§ **Data entries**:
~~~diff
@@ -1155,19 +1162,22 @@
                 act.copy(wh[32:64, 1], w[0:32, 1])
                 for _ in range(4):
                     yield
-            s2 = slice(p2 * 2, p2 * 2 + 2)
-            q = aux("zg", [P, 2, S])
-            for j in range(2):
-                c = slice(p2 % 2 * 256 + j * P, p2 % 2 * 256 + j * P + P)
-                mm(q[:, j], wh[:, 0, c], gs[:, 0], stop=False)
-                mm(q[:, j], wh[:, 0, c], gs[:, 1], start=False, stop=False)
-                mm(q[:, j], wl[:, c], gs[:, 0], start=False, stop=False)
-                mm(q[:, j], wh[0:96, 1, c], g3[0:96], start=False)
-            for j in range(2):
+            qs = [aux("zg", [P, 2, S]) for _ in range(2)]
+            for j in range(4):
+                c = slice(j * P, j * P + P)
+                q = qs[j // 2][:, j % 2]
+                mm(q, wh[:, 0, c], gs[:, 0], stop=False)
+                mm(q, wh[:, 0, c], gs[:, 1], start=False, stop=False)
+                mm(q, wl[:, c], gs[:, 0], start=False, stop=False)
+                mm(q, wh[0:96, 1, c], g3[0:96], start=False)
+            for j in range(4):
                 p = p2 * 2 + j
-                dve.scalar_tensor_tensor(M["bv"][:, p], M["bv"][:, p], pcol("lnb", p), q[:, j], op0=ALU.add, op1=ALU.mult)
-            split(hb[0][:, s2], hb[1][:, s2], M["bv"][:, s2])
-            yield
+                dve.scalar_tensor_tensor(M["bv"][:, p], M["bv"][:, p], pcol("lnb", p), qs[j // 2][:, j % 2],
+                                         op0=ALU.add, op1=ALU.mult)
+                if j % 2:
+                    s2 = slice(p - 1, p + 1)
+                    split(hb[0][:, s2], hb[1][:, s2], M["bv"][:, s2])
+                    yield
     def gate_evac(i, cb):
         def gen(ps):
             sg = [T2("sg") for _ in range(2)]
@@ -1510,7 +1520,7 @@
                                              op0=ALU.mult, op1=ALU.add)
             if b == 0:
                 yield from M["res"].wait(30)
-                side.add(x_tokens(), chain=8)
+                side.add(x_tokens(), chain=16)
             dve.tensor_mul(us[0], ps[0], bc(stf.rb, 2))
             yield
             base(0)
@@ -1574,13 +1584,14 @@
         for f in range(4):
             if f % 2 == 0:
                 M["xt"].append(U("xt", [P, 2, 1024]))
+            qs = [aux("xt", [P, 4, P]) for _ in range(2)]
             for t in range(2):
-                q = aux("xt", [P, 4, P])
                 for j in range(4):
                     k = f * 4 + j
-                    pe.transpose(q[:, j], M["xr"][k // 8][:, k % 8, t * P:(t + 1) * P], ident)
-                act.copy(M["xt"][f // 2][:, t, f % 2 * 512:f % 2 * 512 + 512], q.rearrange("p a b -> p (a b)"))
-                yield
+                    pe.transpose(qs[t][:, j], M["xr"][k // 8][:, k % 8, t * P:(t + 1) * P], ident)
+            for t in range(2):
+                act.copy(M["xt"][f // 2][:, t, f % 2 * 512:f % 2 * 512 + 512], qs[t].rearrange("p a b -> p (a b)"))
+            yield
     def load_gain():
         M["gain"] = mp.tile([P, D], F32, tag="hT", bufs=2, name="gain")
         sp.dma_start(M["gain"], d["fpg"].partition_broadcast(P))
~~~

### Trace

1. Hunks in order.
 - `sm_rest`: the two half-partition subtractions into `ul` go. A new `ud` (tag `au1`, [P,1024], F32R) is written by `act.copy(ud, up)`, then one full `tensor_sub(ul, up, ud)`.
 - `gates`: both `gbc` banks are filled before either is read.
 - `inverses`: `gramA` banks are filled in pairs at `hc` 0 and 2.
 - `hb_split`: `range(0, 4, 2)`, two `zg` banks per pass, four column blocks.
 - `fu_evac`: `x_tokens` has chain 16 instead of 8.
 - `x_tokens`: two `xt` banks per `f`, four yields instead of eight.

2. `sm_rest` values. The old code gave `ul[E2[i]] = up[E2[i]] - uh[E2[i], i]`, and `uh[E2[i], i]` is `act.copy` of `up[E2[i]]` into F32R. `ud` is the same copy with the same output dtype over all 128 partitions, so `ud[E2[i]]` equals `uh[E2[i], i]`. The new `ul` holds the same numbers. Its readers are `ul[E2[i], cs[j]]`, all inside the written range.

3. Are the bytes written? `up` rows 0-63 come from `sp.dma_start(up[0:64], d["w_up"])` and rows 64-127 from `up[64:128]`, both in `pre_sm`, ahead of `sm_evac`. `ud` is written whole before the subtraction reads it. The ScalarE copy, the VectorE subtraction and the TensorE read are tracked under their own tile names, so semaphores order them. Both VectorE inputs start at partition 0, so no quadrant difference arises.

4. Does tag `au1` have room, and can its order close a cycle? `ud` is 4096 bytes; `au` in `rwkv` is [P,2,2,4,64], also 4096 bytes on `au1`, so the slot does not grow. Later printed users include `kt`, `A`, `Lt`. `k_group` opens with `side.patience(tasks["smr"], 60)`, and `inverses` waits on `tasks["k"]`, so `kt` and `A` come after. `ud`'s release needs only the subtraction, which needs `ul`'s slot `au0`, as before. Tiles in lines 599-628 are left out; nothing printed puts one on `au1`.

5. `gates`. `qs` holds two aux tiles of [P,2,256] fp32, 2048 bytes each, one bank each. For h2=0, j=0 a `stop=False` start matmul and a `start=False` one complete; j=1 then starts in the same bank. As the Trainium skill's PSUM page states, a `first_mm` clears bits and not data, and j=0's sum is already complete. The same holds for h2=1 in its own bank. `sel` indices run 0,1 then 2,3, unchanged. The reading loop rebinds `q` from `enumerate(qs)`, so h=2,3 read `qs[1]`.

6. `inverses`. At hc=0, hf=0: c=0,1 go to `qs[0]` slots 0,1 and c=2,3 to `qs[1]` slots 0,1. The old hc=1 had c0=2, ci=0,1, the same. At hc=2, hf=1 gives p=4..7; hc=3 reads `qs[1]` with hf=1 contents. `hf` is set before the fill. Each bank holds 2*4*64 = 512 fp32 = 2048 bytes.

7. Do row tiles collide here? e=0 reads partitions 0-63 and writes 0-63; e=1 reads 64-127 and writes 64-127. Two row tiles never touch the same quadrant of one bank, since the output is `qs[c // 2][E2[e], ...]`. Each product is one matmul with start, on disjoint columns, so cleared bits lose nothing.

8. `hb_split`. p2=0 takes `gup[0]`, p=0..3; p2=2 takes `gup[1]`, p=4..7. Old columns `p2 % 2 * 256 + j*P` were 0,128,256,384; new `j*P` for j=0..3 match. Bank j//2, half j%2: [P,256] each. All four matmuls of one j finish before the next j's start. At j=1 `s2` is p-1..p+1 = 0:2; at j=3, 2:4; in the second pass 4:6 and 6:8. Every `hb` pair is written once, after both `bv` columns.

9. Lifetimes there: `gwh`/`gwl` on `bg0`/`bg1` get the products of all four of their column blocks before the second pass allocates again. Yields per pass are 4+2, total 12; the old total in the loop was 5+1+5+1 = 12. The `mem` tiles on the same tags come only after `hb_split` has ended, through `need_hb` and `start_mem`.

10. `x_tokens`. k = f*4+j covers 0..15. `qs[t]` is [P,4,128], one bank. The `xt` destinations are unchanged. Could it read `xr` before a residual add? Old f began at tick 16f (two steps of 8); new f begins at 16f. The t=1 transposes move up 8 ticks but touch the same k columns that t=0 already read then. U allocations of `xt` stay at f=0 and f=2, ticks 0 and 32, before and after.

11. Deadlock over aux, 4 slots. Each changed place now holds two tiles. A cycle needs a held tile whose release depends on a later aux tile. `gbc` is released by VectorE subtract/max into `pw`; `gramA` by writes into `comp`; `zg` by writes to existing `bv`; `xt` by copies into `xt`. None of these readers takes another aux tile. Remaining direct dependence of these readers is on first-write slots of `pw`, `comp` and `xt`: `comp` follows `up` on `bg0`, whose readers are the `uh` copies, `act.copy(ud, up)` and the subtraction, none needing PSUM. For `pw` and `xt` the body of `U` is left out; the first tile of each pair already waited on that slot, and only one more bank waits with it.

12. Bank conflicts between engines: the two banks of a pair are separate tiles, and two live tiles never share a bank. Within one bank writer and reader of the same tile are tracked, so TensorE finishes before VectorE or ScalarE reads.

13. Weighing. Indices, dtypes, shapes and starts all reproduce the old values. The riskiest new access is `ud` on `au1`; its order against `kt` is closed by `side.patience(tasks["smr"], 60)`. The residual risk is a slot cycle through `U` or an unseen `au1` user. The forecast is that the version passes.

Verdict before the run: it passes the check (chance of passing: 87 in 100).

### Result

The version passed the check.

§ **PROBLEM TO SOLVE**: Read the entries and select each line where the word "version" is found.

§ **ANSWER FOR THE TASK**:
13. Weighing. Indices, dtypes, shapes and starts all reproduce the old values. The riskiest new access is `ud` on `au1`; its order against `kt` is closed by `side.patience(tasks["smr"], 60)`. The residual risk is a slot cycle through `U` or an unseen `au1` user. The forecast is that the version passes.
The version passed the check.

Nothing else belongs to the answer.